------ Input data

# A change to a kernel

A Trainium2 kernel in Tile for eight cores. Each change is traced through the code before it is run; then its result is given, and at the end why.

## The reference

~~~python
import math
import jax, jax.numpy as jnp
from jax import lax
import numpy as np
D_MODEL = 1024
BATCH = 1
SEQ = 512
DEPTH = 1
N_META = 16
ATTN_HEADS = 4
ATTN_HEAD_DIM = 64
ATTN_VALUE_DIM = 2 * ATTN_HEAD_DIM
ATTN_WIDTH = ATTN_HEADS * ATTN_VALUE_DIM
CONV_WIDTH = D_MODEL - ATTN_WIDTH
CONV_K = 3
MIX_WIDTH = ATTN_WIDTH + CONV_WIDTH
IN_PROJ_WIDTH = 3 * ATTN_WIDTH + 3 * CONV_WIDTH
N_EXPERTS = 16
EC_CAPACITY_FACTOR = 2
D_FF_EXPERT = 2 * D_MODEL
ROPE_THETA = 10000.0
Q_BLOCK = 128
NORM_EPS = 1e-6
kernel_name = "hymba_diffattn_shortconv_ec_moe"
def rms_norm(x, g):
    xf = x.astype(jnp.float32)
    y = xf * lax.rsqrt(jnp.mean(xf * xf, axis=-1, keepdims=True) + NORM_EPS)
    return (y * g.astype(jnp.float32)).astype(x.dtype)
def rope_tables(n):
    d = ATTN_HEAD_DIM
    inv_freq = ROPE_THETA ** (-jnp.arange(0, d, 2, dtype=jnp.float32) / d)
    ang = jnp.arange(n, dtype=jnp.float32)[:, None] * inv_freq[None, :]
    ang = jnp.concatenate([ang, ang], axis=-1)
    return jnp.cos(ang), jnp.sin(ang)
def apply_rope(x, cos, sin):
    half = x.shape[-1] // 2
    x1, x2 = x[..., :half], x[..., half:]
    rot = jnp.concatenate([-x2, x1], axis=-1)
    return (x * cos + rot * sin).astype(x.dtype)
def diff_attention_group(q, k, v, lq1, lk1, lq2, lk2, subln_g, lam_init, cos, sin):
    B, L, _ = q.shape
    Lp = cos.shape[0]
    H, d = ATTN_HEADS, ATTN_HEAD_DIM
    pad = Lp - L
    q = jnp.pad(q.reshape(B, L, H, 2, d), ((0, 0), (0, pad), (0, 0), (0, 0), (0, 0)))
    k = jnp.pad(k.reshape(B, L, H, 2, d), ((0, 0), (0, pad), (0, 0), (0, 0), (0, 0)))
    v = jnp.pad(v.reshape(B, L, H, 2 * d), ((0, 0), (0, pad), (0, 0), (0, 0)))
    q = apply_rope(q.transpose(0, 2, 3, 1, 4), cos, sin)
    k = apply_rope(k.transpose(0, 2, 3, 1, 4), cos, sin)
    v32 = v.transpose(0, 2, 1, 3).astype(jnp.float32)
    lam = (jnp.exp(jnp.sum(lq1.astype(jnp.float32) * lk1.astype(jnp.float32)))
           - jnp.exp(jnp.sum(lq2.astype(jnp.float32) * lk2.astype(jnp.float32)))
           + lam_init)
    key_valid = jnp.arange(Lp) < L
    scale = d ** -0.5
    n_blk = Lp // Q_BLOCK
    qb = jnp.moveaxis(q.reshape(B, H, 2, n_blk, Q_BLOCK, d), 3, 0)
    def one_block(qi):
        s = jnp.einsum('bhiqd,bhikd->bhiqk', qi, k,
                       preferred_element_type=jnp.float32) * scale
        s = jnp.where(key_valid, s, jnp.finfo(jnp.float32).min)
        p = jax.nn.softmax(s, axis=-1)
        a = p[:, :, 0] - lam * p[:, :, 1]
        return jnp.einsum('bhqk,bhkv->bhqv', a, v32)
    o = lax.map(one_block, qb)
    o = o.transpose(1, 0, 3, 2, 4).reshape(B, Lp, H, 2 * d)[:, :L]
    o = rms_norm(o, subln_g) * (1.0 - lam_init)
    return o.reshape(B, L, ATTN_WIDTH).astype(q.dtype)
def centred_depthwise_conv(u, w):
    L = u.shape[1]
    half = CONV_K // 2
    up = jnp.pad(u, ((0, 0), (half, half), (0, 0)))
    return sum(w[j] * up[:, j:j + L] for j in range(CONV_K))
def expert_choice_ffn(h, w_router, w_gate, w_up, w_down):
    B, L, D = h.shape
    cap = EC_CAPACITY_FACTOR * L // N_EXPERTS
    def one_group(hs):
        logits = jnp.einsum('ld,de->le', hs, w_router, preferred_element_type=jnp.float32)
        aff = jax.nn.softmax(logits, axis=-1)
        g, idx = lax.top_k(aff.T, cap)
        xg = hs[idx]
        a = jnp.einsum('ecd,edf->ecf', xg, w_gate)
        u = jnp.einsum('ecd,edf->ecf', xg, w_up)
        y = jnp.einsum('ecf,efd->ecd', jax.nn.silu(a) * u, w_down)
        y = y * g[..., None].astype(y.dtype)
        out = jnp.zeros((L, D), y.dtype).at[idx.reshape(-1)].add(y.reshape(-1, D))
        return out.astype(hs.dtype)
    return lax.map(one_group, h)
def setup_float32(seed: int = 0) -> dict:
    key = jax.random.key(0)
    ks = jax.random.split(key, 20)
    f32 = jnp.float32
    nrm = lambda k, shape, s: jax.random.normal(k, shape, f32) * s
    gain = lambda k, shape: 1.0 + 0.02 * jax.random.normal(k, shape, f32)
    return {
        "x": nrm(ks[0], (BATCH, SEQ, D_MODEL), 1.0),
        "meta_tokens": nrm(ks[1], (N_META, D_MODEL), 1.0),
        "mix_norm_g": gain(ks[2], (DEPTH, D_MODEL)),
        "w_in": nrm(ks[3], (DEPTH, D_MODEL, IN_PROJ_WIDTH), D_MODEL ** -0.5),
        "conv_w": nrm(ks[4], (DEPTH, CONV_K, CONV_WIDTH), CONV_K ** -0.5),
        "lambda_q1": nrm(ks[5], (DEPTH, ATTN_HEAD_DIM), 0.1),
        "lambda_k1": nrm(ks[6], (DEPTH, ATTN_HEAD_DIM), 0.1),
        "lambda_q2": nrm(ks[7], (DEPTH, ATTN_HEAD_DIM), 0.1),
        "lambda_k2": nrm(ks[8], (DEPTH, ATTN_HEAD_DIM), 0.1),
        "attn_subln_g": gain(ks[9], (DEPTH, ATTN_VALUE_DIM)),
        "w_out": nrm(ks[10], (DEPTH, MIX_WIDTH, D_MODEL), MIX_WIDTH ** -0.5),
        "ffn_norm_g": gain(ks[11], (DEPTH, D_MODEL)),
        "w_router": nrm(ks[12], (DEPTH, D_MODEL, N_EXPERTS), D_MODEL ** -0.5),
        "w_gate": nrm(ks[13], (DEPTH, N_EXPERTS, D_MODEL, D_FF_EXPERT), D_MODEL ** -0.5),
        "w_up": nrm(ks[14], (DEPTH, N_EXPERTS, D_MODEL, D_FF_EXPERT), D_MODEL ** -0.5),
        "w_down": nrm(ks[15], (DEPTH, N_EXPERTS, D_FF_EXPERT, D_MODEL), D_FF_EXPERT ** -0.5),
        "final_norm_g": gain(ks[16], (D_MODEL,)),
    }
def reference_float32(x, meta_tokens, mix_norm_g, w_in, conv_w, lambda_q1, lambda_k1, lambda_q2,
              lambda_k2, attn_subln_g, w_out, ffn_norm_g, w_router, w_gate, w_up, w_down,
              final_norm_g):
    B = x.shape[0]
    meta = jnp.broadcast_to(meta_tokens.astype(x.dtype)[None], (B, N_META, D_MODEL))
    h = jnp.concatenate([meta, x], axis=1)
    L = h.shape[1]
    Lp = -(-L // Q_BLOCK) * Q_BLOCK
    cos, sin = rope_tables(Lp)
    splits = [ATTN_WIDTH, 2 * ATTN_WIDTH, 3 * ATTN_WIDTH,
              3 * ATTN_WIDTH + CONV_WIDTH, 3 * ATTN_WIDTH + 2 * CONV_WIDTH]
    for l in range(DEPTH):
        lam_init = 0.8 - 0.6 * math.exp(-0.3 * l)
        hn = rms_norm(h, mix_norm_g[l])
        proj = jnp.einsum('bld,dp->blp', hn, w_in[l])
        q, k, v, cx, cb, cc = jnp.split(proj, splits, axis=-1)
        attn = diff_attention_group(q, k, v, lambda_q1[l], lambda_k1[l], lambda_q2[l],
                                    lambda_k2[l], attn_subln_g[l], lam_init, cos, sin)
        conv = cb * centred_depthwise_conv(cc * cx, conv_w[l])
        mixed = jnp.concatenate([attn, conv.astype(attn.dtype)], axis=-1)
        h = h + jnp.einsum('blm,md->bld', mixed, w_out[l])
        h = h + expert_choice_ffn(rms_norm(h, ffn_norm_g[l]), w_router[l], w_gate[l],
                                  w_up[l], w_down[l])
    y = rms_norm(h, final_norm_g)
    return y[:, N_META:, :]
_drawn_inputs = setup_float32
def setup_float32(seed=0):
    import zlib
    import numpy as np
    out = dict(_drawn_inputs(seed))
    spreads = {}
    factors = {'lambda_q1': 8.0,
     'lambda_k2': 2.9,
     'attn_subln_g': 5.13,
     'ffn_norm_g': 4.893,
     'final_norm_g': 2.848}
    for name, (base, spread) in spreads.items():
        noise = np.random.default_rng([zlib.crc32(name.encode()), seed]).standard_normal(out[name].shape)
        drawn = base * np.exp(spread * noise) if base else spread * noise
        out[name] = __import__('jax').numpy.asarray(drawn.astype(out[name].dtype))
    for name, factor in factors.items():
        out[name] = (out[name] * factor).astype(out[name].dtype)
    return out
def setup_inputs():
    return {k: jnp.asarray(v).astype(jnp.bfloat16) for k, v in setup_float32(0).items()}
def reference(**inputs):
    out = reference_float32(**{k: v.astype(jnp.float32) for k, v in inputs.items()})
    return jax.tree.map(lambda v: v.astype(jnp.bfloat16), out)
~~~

------------

* Exercise instructions *
Determine the number of lines in the entries that contain the word "splits". Give that number and nothing more.

* Answer section *
2